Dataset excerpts
^^^^^^^^
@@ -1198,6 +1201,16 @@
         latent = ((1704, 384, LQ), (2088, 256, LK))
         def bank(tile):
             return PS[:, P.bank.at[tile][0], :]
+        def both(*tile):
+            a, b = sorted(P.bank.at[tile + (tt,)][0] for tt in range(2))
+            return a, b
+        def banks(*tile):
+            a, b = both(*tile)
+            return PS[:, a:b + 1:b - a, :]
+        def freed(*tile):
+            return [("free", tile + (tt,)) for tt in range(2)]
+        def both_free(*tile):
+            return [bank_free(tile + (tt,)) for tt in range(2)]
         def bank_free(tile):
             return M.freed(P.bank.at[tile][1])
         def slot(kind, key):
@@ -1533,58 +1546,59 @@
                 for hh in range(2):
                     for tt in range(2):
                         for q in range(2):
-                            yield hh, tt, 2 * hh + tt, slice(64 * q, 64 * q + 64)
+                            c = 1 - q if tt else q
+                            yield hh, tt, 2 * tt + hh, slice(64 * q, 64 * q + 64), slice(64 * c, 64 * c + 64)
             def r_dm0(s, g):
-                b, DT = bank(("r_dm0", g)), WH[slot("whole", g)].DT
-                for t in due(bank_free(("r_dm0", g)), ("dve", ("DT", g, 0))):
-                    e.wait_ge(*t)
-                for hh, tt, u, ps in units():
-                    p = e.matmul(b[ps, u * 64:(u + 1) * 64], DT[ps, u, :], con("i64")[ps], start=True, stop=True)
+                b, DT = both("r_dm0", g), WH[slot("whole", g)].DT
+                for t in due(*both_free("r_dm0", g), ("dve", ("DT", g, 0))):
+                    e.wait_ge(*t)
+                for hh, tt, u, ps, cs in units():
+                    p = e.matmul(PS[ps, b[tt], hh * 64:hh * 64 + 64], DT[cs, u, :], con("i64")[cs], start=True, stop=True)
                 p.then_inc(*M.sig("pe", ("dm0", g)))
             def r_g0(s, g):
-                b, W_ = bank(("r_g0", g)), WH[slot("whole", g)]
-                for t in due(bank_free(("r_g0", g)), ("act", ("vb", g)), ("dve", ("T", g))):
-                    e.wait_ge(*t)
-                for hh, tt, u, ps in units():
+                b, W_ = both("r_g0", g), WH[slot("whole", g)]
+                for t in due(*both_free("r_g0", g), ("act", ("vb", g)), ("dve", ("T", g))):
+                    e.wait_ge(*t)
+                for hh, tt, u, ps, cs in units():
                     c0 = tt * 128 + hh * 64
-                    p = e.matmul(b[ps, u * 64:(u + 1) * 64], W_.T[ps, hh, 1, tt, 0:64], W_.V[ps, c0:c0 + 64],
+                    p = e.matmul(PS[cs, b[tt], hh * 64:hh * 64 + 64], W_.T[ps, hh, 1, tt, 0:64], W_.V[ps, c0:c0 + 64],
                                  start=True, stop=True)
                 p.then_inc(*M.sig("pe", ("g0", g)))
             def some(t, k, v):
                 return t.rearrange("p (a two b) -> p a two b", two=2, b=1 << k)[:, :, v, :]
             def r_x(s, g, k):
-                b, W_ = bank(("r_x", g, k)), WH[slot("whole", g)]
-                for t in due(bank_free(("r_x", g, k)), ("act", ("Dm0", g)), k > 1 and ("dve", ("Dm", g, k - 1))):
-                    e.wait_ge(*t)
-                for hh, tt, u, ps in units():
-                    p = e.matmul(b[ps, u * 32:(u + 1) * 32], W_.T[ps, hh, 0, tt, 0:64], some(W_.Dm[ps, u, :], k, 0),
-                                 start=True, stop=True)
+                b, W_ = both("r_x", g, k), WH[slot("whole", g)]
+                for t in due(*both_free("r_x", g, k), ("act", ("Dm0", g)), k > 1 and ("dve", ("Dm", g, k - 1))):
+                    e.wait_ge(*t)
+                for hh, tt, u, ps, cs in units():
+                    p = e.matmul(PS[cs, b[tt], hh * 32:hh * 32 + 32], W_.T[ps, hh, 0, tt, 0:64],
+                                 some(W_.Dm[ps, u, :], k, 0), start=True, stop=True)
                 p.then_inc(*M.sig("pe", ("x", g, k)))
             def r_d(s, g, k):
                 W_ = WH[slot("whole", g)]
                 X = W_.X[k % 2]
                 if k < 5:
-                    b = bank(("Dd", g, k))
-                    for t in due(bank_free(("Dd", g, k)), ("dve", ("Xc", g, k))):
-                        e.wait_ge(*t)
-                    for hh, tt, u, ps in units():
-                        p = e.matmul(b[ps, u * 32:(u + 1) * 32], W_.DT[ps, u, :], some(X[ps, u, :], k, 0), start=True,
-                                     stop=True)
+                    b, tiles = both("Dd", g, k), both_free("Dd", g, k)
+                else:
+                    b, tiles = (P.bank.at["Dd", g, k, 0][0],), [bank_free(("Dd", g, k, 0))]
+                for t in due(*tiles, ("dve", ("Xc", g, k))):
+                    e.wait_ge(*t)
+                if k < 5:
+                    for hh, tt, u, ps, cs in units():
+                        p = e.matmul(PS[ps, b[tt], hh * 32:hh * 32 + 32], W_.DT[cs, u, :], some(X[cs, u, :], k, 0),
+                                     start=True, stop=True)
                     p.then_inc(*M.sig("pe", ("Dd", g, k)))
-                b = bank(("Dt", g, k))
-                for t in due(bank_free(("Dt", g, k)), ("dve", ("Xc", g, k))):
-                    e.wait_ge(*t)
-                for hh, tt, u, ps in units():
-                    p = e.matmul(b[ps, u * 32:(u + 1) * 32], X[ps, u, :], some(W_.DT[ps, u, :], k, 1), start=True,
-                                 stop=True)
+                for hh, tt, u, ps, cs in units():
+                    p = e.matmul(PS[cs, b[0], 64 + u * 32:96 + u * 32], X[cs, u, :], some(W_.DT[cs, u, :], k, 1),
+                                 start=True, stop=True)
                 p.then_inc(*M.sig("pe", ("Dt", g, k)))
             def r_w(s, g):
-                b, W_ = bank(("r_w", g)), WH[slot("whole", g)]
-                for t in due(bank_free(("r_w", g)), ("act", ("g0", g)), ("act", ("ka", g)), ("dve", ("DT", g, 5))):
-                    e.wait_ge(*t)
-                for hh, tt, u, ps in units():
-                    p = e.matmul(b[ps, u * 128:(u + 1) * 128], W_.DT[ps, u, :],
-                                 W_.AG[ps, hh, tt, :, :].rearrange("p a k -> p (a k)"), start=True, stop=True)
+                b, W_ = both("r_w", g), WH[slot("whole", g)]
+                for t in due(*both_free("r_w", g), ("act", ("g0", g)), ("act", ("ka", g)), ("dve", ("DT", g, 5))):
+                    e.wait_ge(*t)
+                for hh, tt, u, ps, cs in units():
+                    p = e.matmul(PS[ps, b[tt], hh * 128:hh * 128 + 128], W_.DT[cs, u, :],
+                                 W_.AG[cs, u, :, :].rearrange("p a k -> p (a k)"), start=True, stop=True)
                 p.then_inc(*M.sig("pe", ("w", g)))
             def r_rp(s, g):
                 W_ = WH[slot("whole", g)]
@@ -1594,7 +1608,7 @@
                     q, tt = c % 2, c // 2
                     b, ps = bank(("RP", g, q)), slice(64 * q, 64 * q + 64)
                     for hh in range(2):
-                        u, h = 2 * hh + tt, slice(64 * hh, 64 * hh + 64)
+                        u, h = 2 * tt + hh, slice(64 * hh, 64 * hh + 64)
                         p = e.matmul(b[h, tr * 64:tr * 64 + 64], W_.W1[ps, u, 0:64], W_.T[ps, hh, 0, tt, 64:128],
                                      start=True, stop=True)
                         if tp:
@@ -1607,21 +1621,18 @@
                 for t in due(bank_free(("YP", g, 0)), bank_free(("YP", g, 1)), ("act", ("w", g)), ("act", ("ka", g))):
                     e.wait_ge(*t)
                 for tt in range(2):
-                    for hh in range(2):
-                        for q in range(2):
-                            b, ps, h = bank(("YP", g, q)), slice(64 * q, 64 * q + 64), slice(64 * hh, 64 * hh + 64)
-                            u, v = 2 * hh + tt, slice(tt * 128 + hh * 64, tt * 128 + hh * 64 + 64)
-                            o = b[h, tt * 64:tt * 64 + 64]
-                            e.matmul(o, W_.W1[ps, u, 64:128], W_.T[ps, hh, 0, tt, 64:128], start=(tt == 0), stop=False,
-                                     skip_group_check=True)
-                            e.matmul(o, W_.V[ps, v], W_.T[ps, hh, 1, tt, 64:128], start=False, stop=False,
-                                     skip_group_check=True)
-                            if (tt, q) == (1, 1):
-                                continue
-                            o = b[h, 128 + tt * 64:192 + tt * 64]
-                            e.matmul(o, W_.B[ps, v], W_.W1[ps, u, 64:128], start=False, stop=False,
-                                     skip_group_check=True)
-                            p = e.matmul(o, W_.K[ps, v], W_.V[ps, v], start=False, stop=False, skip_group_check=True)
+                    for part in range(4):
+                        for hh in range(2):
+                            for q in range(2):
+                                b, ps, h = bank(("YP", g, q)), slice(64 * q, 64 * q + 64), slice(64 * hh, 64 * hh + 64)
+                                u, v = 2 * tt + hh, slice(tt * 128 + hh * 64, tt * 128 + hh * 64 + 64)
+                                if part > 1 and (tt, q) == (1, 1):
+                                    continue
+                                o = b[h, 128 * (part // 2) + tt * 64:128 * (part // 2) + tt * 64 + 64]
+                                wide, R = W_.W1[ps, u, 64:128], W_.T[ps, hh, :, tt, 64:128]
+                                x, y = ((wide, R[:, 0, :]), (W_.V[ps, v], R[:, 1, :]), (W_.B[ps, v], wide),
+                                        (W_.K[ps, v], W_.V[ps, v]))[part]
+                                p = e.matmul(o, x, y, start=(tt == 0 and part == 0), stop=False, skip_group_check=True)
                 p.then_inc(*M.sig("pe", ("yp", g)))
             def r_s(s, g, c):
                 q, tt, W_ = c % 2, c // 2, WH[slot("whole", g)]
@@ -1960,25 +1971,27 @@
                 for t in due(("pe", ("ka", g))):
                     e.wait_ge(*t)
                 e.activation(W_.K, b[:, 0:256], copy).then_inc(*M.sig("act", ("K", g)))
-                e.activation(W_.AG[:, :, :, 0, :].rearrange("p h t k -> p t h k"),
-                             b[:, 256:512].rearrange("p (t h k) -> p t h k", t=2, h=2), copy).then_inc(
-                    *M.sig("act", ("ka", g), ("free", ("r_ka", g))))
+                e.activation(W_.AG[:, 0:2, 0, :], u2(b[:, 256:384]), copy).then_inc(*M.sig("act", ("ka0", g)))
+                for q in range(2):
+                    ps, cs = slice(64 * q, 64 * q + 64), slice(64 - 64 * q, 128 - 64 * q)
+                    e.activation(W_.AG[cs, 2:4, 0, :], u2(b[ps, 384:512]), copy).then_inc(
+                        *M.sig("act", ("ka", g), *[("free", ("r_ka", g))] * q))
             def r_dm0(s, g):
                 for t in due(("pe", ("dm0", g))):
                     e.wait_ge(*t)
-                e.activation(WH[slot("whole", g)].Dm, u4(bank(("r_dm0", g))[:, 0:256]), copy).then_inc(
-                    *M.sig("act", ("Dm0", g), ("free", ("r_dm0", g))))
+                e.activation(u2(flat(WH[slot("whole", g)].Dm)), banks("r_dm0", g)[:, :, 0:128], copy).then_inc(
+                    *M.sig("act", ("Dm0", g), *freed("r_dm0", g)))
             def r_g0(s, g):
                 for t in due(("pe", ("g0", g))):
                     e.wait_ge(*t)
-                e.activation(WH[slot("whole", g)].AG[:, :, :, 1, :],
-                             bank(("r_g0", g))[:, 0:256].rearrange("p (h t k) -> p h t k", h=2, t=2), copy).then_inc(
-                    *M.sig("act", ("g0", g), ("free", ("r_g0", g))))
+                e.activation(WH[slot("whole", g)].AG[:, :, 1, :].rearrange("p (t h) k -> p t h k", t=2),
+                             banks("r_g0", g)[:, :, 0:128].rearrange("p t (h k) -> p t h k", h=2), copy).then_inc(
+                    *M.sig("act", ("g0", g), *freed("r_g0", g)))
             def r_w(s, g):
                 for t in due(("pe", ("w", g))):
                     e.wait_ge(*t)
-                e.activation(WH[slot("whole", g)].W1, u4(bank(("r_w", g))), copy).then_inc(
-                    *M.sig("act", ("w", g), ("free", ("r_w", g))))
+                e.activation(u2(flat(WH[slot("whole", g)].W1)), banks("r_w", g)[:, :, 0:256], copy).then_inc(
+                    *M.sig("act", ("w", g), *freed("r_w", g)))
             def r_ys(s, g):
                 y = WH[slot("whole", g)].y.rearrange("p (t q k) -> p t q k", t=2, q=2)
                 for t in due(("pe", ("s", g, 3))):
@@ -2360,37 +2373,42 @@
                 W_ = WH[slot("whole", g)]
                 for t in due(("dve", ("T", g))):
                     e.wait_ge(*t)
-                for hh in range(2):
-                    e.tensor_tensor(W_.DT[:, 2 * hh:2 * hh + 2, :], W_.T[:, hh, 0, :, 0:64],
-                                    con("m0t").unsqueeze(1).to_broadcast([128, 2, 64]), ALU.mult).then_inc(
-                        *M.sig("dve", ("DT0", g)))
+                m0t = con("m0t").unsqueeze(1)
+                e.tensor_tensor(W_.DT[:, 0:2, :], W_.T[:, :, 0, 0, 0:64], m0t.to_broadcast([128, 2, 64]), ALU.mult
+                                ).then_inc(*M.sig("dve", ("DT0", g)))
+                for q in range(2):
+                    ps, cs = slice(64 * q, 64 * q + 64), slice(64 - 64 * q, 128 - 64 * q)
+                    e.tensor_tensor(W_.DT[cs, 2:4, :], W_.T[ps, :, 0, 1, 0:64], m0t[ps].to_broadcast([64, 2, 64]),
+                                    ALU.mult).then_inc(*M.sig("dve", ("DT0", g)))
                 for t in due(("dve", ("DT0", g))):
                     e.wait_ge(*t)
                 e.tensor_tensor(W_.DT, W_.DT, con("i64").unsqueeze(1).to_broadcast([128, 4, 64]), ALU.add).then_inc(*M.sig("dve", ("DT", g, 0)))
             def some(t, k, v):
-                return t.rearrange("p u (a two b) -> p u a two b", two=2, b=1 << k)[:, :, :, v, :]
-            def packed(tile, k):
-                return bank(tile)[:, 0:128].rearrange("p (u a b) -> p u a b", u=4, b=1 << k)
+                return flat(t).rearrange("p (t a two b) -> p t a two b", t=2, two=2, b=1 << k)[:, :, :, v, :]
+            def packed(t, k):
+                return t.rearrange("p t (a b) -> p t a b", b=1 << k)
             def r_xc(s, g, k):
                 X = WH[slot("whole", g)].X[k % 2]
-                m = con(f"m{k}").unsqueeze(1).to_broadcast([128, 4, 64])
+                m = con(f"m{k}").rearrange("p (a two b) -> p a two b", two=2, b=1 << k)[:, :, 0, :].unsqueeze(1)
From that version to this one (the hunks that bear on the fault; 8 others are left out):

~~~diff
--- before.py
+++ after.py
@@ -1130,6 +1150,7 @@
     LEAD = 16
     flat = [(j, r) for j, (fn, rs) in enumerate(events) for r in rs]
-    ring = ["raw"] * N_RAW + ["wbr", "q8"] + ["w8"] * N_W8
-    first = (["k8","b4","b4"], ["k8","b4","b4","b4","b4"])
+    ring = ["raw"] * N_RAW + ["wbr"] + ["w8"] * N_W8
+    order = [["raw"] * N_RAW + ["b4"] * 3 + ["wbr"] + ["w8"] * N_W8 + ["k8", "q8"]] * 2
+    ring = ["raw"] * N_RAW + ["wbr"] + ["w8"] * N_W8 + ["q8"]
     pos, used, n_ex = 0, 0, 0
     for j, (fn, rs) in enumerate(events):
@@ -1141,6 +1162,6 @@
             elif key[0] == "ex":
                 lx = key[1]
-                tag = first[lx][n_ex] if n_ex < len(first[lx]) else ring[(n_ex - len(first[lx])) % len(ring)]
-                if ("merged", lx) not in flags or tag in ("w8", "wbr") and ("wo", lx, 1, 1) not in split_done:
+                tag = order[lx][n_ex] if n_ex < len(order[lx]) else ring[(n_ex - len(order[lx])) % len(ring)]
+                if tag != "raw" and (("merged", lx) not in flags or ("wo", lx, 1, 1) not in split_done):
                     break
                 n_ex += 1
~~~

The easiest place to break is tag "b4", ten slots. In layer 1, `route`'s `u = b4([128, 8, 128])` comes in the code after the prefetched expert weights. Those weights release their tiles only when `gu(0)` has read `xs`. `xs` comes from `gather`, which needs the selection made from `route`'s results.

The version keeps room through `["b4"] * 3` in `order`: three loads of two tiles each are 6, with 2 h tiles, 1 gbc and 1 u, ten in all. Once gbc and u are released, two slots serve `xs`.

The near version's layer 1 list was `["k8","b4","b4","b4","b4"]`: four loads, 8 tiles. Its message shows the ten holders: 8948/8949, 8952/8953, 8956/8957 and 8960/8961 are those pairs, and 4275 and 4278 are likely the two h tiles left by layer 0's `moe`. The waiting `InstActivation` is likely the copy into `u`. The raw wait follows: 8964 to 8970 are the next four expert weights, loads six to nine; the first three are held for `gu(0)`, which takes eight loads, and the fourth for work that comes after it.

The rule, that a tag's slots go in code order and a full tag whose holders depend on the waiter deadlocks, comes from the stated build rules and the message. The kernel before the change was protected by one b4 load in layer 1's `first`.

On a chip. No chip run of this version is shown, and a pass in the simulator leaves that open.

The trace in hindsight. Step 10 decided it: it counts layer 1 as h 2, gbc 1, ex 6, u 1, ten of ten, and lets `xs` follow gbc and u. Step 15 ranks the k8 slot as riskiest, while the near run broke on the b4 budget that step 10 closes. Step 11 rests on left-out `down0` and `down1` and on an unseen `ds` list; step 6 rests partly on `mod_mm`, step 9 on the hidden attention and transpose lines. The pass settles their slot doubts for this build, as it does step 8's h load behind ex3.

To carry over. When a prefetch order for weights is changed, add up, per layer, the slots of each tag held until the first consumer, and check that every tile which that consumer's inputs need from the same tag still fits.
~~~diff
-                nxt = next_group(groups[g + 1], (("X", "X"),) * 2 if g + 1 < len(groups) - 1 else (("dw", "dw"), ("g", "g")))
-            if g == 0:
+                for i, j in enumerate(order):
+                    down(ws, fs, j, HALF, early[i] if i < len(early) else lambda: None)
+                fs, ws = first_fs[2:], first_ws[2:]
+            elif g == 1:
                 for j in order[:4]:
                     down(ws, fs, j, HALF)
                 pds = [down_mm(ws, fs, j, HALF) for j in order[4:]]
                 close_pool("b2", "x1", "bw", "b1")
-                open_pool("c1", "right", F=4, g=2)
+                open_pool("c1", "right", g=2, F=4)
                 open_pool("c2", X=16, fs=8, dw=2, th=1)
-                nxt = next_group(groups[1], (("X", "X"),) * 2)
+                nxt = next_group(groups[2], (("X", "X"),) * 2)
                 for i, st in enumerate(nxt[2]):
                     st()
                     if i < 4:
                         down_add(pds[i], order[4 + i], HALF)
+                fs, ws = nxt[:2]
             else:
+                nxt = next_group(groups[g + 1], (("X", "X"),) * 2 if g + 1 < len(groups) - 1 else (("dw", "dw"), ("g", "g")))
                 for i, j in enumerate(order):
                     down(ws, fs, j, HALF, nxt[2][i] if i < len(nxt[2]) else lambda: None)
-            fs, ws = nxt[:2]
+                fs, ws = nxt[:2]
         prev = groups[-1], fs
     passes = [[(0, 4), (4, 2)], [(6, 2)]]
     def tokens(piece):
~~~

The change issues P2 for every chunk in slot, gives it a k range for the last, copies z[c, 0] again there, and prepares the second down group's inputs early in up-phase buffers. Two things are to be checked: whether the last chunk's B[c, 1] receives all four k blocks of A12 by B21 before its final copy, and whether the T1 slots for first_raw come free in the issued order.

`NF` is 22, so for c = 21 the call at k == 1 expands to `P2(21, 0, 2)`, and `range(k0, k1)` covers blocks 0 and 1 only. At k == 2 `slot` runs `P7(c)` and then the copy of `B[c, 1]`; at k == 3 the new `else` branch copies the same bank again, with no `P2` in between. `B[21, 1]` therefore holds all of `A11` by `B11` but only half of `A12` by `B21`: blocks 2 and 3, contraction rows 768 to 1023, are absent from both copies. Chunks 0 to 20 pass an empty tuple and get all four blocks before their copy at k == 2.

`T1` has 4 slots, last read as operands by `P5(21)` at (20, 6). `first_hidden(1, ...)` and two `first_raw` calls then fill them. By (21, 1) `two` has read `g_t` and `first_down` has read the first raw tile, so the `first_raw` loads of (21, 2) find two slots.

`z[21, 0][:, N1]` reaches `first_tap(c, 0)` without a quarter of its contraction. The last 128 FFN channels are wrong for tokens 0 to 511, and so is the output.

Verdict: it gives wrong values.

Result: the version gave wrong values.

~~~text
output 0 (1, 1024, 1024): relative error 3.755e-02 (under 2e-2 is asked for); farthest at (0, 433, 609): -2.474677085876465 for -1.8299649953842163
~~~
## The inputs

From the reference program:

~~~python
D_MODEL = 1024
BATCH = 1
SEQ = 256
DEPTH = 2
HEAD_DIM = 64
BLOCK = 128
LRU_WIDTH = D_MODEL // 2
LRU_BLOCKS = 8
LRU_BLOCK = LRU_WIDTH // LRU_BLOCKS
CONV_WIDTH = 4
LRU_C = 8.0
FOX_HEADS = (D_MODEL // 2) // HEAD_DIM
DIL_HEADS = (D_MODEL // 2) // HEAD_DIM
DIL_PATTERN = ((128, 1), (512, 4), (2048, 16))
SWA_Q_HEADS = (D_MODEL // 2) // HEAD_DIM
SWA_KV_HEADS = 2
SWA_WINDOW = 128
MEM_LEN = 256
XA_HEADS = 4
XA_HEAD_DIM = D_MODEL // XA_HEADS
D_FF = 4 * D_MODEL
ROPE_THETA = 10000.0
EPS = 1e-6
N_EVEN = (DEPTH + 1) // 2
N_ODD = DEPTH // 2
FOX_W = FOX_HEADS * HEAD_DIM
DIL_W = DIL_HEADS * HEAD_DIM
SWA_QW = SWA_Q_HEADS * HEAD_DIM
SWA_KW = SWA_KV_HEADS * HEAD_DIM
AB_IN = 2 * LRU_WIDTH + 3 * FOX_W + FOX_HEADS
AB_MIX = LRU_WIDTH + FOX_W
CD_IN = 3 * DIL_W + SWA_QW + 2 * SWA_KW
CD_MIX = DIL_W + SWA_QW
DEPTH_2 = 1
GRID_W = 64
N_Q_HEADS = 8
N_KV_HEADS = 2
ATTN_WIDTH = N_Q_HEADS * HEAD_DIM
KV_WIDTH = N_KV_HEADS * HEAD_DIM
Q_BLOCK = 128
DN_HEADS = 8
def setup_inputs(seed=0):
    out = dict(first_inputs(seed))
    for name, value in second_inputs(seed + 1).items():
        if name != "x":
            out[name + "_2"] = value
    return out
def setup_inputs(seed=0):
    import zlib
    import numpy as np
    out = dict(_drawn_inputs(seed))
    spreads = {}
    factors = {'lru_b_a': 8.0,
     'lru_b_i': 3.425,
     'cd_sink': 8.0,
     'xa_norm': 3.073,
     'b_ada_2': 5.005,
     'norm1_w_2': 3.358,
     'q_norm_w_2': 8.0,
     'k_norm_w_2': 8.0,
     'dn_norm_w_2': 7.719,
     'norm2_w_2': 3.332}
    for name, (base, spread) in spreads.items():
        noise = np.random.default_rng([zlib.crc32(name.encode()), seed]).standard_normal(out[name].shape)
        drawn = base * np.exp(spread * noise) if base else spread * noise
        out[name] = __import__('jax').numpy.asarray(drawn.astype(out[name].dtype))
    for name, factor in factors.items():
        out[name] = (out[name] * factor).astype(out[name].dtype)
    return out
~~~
^^^^^^^^
▶ EXERCISE OBJECTIVE
From the entries above, write out only the lines starting at the line that holds "len(first[lx])) % len(ring)]" and ending at the line that holds "flags or tag", keeping both and matching them exactly.

▶ RESULT
-                tag = first[lx][n_ex] if n_ex < len(first[lx]) else ring[(n_ex - len(first[lx])) % len(ring)]
-                if ("merged", lx) not in flags or tag in ("w8", "wbr") and ("wo", lx, 1, 1) not in split_done:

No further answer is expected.